Could you set down every entry exactly as it appears?

◇ ◇ ◇

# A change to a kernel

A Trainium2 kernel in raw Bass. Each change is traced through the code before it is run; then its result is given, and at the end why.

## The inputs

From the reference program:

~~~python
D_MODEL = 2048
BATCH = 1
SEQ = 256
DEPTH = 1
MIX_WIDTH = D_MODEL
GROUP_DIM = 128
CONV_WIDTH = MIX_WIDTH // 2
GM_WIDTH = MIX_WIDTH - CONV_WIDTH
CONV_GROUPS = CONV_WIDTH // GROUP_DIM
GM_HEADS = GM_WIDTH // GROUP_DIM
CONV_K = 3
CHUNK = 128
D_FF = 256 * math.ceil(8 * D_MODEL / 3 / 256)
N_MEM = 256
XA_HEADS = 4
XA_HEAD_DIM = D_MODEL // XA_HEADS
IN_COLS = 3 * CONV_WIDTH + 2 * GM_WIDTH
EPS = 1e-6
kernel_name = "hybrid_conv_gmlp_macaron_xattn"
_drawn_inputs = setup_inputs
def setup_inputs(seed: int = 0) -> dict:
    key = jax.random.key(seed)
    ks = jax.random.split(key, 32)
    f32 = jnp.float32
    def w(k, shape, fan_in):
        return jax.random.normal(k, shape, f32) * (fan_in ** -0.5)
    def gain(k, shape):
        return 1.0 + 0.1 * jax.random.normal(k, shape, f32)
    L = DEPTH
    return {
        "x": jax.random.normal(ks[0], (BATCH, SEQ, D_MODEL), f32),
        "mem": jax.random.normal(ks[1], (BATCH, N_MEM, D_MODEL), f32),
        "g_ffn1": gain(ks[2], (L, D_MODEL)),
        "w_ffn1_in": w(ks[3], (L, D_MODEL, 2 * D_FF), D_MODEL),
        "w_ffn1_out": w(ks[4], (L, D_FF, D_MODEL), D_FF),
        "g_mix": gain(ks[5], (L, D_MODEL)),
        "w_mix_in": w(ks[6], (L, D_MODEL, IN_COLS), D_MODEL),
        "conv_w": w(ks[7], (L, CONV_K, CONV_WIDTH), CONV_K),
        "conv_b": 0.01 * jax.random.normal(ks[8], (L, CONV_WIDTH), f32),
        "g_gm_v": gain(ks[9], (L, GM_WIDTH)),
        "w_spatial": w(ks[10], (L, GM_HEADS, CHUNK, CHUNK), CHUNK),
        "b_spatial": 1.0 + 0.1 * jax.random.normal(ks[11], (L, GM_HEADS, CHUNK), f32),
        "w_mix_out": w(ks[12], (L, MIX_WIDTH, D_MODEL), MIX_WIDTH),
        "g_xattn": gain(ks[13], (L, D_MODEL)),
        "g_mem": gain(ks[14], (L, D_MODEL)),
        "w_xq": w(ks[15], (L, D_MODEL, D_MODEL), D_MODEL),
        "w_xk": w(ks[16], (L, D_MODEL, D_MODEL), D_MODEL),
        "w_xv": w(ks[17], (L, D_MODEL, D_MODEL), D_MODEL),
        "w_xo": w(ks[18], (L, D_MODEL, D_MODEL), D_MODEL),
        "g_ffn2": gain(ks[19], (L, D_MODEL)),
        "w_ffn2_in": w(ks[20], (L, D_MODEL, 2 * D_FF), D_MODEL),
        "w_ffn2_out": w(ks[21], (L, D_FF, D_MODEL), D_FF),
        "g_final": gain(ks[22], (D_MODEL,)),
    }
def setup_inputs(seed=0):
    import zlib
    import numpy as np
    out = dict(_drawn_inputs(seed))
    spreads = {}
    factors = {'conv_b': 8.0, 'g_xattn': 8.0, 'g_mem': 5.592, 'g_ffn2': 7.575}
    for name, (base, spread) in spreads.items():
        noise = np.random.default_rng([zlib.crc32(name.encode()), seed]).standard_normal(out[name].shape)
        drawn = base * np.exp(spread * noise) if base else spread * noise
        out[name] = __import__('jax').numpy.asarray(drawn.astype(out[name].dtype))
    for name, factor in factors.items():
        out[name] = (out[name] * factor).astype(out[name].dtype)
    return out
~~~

◇ ◇ ◇

REPLY TO THE EXERCISE:
# A change to a kernel

A Trainium2 kernel in raw Bass. Each change is traced through the code before it is run; then its result is given, and at the end why.

## The inputs

From the reference program:

~~~python
D_MODEL = 2048
BATCH = 1
SEQ = 256
DEPTH = 1
MIX_WIDTH = D_MODEL
GROUP_DIM = 128
CONV_WIDTH = MIX_WIDTH // 2
GM_WIDTH = MIX_WIDTH - CONV_WIDTH
CONV_GROUPS = CONV_WIDTH // GROUP_DIM
GM_HEADS = GM_WIDTH // GROUP_DIM
CONV_K = 3
CHUNK = 128
D_FF = 256 * math.ceil(8 * D_MODEL / 3 / 256)
N_MEM = 256
XA_HEADS = 4
XA_HEAD_DIM = D_MODEL // XA_HEADS
IN_COLS = 3 * CONV_WIDTH + 2 * GM_WIDTH
EPS = 1e-6
kernel_name = "hybrid_conv_gmlp_macaron_xattn"
_drawn_inputs = setup_inputs
def setup_inputs(seed: int = 0) -> dict:
    key = jax.random.key(seed)
    ks = jax.random.split(key, 32)
    f32 = jnp.float32
    def w(k, shape, fan_in):
        return jax.random.normal(k, shape, f32) * (fan_in ** -0.5)
    def gain(k, shape):
        return 1.0 + 0.1 * jax.random.normal(k, shape, f32)
    L = DEPTH
    return {
        "x": jax.random.normal(ks[0], (BATCH, SEQ, D_MODEL), f32),
        "mem": jax.random.normal(ks[1], (BATCH, N_MEM, D_MODEL), f32),
        "g_ffn1": gain(ks[2], (L, D_MODEL)),
        "w_ffn1_in": w(ks[3], (L, D_MODEL, 2 * D_FF), D_MODEL),
        "w_ffn1_out": w(ks[4], (L, D_FF, D_MODEL), D_FF),
        "g_mix": gain(ks[5], (L, D_MODEL)),
        "w_mix_in": w(ks[6], (L, D_MODEL, IN_COLS), D_MODEL),
        "conv_w": w(ks[7], (L, CONV_K, CONV_WIDTH), CONV_K),
        "conv_b": 0.01 * jax.random.normal(ks[8], (L, CONV_WIDTH), f32),
        "g_gm_v": gain(ks[9], (L, GM_WIDTH)),
        "w_spatial": w(ks[10], (L, GM_HEADS, CHUNK, CHUNK), CHUNK),
        "b_spatial": 1.0 + 0.1 * jax.random.normal(ks[11], (L, GM_HEADS, CHUNK), f32),
        "w_mix_out": w(ks[12], (L, MIX_WIDTH, D_MODEL), MIX_WIDTH),
        "g_xattn": gain(ks[13], (L, D_MODEL)),
        "g_mem": gain(ks[14], (L, D_MODEL)),
        "w_xq": w(ks[15], (L, D_MODEL, D_MODEL), D_MODEL),
        "w_xk": w(ks[16], (L, D_MODEL, D_MODEL), D_MODEL),
        "w_xv": w(ks[17], (L, D_MODEL, D_MODEL), D_MODEL),
        "w_xo": w(ks[18], (L, D_MODEL, D_MODEL), D_MODEL),
        "g_ffn2": gain(ks[19], (L, D_MODEL)),
        "w_ffn2_in": w(ks[20], (L, D_MODEL, 2 * D_FF), D_MODEL),
        "w_ffn2_out": w(ks[21], (L, D_FF, D_MODEL), D_FF),
        "g_final": gain(ks[22], (D_MODEL,)),
    }
def setup_inputs(seed=0):
    import zlib
    import numpy as np
    out = dict(_drawn_inputs(seed))
    spreads = {}
    factors = {'conv_b': 8.0, 'g_xattn': 8.0, 'g_mem': 5.592, 'g_ffn2': 7.575}
    for name, (base, spread) in spreads.items():
        noise = np.random.default_rng([zlib.crc32(name.encode()), seed]).standard_normal(out[name].shape)
        drawn = base * np.exp(spread * noise) if base else spread * noise
        out[name] = __import__('jax').numpy.asarray(drawn.astype(out[name].dtype))
    for name, factor in factors.items():
        out[name] = (out[name] * factor).astype(out[name].dtype)
    return out
~~~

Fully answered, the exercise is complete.